*** Stored data

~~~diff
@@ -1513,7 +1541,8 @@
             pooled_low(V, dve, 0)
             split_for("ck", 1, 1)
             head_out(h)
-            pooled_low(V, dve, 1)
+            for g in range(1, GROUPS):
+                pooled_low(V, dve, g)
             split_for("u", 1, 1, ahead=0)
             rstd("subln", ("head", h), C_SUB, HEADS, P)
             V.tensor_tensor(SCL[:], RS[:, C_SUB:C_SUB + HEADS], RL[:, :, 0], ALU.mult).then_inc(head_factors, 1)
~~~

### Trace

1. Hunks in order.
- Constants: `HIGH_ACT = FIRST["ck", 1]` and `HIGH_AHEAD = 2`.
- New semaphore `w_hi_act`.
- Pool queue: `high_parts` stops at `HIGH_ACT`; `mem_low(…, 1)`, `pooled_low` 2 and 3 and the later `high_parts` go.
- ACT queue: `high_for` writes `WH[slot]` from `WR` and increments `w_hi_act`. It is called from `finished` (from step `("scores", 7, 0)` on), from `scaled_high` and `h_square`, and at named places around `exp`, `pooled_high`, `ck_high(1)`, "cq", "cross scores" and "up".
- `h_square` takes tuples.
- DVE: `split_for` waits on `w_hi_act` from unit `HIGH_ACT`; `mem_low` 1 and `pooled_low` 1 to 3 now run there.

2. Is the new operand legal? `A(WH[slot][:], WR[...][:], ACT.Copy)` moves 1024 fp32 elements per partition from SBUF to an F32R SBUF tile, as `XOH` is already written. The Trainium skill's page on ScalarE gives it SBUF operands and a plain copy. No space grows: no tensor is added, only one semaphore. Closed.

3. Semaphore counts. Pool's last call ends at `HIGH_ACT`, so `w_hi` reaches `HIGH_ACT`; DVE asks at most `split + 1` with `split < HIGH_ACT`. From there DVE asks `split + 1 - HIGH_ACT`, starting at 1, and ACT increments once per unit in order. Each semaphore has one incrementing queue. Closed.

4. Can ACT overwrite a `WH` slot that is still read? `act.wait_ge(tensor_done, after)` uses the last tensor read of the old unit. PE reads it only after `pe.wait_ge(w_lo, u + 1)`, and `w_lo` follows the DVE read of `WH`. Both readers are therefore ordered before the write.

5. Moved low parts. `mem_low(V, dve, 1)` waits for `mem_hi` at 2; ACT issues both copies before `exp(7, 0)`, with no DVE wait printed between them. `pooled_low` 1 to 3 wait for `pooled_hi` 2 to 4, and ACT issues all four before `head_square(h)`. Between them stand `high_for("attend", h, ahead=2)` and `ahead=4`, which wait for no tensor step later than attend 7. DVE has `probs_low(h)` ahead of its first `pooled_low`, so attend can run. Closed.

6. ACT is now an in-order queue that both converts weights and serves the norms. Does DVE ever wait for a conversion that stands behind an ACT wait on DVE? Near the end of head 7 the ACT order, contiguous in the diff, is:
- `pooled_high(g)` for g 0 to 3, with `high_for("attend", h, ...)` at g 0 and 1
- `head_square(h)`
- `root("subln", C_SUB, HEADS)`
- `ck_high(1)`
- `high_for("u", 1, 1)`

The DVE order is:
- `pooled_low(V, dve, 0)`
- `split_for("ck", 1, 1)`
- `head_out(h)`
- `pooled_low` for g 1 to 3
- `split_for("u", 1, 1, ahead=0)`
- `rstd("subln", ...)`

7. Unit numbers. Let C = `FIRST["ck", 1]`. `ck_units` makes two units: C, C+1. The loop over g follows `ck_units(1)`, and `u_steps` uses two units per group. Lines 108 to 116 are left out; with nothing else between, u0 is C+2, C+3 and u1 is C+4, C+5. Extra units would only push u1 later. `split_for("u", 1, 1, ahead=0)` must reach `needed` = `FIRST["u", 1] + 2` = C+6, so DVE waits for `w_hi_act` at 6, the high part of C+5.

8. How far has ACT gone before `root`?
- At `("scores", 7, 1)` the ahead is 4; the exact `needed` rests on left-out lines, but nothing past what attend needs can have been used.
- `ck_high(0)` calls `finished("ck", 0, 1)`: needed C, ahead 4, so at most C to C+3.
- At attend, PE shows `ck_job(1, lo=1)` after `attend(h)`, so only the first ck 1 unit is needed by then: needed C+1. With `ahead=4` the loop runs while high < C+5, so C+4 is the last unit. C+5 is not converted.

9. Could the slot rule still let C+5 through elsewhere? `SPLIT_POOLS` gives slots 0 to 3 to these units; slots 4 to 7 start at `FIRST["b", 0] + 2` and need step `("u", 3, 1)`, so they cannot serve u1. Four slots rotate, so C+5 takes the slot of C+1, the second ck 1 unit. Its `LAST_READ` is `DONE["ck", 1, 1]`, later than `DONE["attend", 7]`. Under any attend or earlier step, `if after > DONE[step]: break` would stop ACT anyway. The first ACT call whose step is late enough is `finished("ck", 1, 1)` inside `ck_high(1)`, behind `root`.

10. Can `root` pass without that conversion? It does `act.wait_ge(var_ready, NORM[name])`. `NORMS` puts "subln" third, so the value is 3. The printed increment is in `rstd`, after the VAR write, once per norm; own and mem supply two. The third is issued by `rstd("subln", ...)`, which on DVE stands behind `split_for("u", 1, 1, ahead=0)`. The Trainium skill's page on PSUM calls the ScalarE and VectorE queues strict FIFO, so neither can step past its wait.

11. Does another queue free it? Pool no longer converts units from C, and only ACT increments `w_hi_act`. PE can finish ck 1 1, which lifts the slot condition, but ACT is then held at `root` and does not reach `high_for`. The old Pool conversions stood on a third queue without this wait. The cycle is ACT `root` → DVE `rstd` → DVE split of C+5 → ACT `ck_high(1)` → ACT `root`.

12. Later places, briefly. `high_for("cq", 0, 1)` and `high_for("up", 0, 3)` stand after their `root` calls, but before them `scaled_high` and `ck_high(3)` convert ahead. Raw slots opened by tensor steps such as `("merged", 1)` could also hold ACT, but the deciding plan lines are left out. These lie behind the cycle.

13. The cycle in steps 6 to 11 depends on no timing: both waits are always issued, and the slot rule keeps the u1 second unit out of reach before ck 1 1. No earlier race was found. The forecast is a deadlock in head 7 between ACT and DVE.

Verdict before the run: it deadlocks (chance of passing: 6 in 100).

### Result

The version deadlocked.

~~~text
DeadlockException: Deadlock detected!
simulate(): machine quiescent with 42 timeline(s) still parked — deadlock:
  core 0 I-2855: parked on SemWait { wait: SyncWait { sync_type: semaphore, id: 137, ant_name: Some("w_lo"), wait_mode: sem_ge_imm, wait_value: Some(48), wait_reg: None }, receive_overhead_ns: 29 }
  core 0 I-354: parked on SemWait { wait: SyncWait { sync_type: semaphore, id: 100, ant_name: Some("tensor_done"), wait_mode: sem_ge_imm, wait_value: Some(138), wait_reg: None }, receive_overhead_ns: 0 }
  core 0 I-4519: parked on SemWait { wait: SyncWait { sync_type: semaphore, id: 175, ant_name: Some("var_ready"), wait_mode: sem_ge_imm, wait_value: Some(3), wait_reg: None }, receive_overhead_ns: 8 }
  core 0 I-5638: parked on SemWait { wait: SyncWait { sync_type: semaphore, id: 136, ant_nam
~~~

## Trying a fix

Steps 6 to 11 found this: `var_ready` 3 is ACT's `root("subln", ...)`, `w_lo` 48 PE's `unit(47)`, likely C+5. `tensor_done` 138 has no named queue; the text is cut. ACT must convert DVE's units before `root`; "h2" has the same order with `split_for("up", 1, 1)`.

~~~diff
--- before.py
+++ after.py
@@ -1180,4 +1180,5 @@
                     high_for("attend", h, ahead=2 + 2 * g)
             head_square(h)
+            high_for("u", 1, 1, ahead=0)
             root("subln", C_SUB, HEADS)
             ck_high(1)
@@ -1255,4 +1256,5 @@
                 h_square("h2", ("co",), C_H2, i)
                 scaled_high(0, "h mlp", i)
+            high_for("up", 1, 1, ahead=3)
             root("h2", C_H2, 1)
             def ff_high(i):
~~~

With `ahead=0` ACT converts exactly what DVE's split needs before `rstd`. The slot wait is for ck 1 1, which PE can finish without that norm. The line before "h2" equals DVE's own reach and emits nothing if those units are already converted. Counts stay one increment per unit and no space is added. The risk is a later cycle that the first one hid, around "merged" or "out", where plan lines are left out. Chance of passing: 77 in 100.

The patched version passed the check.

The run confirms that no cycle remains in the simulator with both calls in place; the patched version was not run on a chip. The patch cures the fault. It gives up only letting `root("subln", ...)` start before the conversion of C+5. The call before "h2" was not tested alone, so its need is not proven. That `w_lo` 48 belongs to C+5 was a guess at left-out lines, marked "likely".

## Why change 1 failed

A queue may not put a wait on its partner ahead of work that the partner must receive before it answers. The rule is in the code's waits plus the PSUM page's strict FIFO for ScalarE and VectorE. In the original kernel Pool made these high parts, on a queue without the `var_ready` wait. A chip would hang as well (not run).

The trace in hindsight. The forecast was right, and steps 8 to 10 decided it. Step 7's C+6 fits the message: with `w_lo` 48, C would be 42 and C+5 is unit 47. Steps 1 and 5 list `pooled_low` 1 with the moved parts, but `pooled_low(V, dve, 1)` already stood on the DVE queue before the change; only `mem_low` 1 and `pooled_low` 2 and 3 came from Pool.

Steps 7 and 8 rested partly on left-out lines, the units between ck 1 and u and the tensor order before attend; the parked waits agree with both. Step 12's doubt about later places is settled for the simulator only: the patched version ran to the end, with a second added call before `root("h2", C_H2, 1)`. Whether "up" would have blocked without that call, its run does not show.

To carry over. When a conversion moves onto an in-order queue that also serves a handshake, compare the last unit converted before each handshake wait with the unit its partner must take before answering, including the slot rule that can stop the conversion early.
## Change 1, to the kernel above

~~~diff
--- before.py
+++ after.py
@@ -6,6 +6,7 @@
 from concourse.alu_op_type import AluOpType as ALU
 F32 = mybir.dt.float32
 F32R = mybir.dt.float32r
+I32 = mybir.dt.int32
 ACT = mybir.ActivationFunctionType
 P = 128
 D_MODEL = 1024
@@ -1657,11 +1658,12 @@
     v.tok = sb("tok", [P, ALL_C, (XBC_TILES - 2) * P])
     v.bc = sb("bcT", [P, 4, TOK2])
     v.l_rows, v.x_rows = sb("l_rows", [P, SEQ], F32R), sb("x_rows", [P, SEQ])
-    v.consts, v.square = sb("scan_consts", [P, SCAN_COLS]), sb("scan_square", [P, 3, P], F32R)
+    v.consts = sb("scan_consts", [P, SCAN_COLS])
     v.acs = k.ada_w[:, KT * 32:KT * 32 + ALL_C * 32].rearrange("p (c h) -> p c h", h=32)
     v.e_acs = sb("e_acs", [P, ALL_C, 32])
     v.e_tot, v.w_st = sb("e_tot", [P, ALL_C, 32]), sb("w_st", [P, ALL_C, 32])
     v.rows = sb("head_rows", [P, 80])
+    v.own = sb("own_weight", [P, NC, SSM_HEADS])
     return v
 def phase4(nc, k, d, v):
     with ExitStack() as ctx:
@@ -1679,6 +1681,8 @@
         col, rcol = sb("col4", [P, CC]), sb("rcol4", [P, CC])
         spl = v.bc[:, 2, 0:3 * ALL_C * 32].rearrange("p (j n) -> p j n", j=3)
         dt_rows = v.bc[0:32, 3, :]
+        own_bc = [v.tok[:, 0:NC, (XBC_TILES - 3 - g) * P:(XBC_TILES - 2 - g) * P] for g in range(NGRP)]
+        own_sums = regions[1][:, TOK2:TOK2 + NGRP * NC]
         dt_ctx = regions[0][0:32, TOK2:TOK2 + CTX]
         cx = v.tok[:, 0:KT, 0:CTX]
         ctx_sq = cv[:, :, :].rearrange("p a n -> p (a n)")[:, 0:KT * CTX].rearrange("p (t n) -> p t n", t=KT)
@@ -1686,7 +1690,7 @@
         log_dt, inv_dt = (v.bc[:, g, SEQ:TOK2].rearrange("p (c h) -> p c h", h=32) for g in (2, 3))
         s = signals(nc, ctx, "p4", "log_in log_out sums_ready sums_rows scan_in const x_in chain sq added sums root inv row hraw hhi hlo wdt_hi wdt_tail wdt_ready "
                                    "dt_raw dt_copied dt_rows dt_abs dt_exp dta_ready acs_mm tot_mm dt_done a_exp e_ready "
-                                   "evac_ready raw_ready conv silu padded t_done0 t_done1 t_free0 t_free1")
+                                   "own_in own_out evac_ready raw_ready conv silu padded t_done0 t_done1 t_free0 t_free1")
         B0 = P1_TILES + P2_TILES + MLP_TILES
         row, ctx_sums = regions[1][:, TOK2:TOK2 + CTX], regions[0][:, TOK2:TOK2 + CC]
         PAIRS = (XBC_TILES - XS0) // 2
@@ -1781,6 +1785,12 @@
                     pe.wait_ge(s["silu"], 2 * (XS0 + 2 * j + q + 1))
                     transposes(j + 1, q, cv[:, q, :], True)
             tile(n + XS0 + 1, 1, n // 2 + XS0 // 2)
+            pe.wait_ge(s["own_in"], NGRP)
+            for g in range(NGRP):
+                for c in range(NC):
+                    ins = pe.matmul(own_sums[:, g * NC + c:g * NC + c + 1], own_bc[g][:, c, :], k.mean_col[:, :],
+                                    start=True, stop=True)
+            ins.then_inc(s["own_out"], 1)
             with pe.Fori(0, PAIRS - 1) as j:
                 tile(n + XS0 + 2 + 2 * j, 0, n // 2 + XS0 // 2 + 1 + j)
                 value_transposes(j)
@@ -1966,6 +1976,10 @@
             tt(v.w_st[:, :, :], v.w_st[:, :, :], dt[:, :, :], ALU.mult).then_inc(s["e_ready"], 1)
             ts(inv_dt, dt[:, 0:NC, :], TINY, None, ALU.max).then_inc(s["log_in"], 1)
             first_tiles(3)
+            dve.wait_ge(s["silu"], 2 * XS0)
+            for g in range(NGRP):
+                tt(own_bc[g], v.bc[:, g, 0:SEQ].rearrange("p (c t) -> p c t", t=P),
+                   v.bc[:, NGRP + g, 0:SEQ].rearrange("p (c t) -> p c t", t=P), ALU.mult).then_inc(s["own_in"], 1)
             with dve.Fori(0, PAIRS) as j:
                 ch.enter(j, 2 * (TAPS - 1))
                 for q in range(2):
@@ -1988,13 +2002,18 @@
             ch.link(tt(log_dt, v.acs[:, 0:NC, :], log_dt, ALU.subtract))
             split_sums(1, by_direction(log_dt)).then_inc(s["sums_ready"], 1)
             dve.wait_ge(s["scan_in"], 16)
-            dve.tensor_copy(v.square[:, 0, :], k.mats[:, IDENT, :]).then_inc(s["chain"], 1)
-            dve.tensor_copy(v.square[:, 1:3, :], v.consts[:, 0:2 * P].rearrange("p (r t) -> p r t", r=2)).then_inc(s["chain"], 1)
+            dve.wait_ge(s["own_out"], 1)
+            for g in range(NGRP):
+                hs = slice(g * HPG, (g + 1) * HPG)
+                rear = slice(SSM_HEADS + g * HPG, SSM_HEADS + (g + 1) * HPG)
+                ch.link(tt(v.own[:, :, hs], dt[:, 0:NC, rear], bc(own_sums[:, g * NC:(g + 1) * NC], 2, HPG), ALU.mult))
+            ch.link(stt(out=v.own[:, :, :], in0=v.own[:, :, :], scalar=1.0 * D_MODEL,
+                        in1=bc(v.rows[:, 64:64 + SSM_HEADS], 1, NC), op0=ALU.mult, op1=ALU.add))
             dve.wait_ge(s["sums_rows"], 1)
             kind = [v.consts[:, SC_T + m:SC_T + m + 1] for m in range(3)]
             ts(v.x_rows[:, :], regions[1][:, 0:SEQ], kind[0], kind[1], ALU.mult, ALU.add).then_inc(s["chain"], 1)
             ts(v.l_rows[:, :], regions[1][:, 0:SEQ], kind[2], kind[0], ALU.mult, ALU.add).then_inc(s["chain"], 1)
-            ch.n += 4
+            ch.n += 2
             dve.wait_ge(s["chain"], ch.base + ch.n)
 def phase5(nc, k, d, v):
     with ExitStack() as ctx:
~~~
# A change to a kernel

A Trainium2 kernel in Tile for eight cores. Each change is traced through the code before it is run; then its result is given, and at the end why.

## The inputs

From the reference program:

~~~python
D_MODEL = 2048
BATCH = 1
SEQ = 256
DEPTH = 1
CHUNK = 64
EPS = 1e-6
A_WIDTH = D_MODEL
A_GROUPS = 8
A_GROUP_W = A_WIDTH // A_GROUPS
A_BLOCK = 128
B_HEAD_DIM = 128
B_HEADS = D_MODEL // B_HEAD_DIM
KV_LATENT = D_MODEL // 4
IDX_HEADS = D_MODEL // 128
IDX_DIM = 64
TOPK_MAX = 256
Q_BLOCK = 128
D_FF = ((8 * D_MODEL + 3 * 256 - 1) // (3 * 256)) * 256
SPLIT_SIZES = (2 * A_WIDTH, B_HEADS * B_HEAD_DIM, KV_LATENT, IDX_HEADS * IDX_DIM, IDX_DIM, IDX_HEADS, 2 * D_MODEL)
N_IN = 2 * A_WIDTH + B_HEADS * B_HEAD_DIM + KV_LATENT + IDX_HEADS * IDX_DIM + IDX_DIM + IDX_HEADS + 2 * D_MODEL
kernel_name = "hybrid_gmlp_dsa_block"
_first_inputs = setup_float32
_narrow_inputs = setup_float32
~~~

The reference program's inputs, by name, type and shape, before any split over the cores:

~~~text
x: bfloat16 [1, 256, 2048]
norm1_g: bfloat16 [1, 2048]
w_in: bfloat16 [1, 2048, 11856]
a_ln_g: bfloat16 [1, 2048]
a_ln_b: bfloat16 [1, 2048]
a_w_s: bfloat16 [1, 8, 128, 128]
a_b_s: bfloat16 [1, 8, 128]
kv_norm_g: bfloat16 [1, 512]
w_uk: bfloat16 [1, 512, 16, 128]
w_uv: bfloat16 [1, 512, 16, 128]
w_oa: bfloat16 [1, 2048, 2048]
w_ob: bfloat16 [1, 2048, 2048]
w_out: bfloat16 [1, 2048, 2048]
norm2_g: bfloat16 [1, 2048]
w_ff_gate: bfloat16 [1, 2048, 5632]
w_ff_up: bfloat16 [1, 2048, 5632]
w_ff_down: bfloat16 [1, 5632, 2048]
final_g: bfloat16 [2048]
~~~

******

**Your instructions:** In your reply, restate exactly the lines from the start of the records above through the line holding "now run there.", including both, and nothing else.

**Exercise output:**
~~~diff
@@ -1513,7 +1541,8 @@
             pooled_low(V, dve, 0)
             split_for("ck", 1, 1)
             head_out(h)
-            pooled_low(V, dve, 1)
+            for g in range(1, GROUPS):
+                pooled_low(V, dve, g)
             split_for("u", 1, 1, ahead=0)
             rstd("subln", ("head", h), C_SUB, HEADS, P)
             V.tensor_tensor(SCL[:], RS[:, C_SUB:C_SUB + HEADS], RL[:, :, 0], ALU.mult).then_inc(head_factors, 1)
~~~

### Trace

1. Hunks in order.
- Constants: `HIGH_ACT = FIRST["ck", 1]` and `HIGH_AHEAD = 2`.
- New semaphore `w_hi_act`.
- Pool queue: `high_parts` stops at `HIGH_ACT`; `mem_low(…, 1)`, `pooled_low` 2 and 3 and the later `high_parts` go.
- ACT queue: `high_for` writes `WH[slot]` from `WR` and increments `w_hi_act`. It is called from `finished` (from step `("scores", 7, 0)` on), from `scaled_high` and `h_square`, and at named places around `exp`, `pooled_high`, `ck_high(1)`, "cq", "cross scores" and "up".
- `h_square` takes tuples.
- DVE: `split_for` waits on `w_hi_act` from unit `HIGH_ACT`; `mem_low` 1 and `pooled_low` 1 to 3 now run there.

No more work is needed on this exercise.